● **DATASET**:
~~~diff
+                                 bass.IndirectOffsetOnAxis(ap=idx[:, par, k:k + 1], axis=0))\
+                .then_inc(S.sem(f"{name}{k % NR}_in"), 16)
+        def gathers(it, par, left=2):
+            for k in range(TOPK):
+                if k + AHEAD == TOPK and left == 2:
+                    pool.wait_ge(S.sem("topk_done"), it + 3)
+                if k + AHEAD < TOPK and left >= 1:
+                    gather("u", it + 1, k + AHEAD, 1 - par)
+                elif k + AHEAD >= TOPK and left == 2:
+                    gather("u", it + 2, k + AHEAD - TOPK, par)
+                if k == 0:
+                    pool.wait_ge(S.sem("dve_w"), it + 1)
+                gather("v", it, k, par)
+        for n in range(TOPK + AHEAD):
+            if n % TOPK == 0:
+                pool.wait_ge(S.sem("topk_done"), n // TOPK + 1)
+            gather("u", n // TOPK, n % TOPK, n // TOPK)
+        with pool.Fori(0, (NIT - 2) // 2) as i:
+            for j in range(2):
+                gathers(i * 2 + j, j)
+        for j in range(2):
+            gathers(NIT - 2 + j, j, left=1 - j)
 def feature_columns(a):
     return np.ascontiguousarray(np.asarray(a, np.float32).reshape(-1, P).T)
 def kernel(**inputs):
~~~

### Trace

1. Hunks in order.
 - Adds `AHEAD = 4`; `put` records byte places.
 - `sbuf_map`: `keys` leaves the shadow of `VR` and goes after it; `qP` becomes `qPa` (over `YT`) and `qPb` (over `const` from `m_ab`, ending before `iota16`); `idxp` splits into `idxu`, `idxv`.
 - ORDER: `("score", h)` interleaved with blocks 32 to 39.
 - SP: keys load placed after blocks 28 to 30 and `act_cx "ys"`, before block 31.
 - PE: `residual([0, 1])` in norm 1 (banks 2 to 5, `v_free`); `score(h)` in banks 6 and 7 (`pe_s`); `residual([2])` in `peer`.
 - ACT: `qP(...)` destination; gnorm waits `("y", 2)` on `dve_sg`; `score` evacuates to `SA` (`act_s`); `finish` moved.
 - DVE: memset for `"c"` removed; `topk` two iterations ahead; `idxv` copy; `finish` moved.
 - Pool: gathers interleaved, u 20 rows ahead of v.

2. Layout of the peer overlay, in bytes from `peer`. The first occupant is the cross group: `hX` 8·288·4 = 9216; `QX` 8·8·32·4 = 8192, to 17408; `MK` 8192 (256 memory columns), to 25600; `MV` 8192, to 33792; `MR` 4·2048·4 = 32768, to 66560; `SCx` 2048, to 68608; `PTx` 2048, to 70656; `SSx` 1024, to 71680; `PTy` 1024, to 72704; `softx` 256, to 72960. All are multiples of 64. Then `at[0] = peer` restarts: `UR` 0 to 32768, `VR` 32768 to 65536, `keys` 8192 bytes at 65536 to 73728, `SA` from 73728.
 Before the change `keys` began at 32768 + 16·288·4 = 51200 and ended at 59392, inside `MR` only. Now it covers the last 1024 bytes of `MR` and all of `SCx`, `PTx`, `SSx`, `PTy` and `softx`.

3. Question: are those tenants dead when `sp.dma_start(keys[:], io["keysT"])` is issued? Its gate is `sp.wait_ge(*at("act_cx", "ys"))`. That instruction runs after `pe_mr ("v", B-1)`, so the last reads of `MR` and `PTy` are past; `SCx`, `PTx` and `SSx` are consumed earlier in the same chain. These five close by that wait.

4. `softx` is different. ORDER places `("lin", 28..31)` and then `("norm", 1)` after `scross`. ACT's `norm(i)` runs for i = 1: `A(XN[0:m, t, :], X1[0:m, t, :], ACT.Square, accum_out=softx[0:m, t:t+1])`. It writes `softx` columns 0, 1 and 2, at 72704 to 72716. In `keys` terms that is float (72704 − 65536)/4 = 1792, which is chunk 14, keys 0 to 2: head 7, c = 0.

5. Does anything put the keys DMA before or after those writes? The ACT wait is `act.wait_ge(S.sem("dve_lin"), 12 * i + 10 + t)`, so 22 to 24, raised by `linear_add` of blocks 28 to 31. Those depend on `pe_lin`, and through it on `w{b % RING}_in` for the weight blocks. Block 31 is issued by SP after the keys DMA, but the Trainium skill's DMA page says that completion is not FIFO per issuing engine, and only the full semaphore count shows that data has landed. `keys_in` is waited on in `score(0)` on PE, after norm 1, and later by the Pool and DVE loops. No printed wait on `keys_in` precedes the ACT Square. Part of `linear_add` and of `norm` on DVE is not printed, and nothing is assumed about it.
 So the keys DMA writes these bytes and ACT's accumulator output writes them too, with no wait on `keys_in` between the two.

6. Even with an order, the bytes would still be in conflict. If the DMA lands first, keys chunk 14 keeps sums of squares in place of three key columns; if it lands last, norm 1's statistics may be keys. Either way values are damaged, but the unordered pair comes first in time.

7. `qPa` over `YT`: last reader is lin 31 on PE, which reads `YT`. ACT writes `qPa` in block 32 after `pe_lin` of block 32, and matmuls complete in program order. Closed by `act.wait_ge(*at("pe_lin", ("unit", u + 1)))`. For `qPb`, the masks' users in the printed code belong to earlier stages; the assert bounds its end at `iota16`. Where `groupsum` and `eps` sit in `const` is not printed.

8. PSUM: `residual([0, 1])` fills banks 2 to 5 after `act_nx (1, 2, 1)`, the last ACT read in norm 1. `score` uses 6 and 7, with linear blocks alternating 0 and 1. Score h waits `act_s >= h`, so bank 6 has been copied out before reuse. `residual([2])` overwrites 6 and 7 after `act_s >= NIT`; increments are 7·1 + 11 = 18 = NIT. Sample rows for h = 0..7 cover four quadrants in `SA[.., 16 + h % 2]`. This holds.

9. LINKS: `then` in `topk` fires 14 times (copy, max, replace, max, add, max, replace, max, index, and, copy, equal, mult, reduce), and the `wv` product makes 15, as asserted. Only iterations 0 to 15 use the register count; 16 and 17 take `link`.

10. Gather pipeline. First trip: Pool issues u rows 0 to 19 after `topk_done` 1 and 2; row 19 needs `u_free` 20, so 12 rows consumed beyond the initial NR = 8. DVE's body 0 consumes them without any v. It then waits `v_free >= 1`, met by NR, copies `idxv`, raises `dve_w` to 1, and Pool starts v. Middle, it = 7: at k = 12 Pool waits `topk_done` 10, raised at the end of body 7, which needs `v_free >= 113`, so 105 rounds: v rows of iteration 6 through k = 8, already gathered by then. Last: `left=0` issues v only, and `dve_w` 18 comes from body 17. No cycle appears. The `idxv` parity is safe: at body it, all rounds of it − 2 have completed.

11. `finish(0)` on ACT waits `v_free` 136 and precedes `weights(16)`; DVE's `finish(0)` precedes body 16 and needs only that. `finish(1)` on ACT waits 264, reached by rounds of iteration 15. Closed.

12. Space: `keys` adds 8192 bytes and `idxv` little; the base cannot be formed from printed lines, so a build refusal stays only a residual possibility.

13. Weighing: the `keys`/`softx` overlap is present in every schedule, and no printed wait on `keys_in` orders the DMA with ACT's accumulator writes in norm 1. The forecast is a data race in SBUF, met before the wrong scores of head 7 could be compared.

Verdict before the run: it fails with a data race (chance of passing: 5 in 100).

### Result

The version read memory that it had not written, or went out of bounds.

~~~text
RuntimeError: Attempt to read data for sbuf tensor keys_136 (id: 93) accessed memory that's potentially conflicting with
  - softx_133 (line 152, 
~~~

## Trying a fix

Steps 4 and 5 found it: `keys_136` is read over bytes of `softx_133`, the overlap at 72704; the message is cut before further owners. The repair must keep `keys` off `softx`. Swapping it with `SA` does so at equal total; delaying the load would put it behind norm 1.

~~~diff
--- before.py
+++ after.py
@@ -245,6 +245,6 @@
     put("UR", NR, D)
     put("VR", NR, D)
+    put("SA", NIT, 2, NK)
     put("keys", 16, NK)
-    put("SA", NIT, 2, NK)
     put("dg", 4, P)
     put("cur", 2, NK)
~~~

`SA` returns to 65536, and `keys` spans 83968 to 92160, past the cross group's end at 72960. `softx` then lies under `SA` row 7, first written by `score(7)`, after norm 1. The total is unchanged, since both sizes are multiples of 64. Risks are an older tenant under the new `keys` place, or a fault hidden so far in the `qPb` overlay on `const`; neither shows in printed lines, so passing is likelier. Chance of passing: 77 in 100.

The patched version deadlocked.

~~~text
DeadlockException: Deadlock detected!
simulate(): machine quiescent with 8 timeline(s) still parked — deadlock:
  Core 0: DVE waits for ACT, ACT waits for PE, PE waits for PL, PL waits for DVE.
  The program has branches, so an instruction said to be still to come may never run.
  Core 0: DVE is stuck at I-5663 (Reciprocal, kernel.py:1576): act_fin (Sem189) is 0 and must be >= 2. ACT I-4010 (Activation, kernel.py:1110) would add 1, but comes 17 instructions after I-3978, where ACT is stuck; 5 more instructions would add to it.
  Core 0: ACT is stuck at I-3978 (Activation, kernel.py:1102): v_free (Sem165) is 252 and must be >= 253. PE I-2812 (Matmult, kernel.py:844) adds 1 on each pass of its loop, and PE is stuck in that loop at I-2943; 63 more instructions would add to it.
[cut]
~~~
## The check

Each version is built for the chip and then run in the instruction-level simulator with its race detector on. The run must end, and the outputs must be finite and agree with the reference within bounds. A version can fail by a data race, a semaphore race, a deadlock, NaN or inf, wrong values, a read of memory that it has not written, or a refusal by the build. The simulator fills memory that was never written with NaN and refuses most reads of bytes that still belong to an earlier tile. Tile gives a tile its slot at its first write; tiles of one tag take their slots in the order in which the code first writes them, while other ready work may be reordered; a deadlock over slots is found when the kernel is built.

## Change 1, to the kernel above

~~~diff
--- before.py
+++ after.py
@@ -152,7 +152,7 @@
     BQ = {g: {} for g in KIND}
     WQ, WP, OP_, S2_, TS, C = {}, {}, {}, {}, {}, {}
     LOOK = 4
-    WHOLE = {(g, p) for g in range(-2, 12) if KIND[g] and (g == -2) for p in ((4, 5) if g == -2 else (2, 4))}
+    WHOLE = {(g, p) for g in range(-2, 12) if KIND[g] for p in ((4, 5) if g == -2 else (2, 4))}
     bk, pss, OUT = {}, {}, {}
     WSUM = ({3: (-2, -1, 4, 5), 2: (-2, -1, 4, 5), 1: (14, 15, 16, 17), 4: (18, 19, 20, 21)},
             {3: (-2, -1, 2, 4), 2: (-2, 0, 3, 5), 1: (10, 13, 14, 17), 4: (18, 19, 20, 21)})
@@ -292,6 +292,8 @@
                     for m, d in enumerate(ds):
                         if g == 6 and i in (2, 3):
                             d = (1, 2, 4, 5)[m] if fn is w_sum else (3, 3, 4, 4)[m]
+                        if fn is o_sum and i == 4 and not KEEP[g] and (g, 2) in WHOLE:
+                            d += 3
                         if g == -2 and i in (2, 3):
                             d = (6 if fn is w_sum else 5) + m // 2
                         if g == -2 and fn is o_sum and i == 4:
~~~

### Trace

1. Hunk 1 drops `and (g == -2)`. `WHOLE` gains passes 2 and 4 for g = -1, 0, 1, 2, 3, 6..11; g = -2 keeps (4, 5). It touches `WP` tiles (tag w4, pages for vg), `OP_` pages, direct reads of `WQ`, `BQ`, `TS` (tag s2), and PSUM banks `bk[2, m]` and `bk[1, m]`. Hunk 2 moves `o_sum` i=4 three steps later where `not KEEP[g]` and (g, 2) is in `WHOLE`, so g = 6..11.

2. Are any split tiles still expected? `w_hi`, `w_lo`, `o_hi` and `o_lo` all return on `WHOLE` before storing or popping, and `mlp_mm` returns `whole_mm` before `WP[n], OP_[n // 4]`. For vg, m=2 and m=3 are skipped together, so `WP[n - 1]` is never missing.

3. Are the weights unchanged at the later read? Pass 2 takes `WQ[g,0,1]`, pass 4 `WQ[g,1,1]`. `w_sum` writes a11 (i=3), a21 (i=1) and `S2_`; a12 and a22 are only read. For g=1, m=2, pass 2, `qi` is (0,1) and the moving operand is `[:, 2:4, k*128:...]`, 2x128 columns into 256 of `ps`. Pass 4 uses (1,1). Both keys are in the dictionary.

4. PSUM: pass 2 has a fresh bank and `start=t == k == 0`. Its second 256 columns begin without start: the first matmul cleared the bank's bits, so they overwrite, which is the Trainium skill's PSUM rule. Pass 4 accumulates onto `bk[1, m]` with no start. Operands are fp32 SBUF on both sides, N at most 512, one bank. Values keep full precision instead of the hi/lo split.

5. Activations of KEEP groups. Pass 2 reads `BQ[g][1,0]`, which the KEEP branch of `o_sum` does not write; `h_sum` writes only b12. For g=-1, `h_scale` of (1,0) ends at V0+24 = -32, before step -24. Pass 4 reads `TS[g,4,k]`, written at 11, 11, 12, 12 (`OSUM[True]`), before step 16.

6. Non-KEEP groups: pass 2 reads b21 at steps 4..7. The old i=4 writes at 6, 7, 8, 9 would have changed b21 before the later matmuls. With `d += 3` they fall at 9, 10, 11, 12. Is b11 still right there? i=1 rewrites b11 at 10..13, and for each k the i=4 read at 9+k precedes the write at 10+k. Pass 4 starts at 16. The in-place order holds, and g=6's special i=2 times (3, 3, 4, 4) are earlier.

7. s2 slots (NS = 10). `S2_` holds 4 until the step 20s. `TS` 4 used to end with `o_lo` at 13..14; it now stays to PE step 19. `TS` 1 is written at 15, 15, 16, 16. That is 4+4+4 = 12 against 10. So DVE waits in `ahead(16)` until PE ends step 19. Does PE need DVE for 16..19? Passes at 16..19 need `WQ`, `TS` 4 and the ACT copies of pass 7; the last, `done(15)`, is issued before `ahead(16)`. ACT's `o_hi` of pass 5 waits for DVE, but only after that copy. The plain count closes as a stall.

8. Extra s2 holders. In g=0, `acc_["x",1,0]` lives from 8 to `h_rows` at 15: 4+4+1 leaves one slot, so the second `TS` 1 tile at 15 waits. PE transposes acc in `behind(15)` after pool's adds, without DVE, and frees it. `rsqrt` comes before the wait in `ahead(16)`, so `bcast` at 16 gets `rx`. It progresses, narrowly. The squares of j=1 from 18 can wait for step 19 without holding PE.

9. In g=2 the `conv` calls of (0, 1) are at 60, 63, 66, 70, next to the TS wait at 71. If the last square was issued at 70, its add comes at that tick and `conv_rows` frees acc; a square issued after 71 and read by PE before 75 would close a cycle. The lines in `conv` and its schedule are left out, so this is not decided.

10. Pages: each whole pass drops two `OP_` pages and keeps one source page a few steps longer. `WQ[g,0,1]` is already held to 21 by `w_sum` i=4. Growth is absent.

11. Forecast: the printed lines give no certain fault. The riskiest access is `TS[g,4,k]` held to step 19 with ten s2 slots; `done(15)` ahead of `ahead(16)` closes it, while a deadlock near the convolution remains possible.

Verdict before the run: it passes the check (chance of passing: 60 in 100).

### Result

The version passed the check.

● **PROBLEM DESCRIPTION**:
In the listing, find every line containing the word "body" and list it.

● **THE ANSWER**:
10. Gather pipeline. First trip: Pool issues u rows 0 to 19 after `topk_done` 1 and 2; row 19 needs `u_free` 20, so 12 rows consumed beyond the initial NR = 8. DVE's body 0 consumes them without any v. It then waits `v_free >= 1`, met by NR, copies `idxv`, raises `dve_w` to 1, and Pool starts v. Middle, it = 7: at k = 12 Pool waits `topk_done` 10, raised at the end of body 7, which needs `v_free >= 113`, so 105 rounds: v rows of iteration 6 through k = 8, already gathered by then. Last: `left=0` issues v only, and `dve_w` 18 comes from body 17. No cycle appears. The `idxv` parity is safe: at body it, all rounds of it − 2 have completed.
11. `finish(0)` on ACT waits `v_free` 136 and precedes `weights(16)`; DVE's `finish(0)` precedes body 16 and needs only that. `finish(1)` on ACT waits 264, reached by rounds of iteration 15. Closed.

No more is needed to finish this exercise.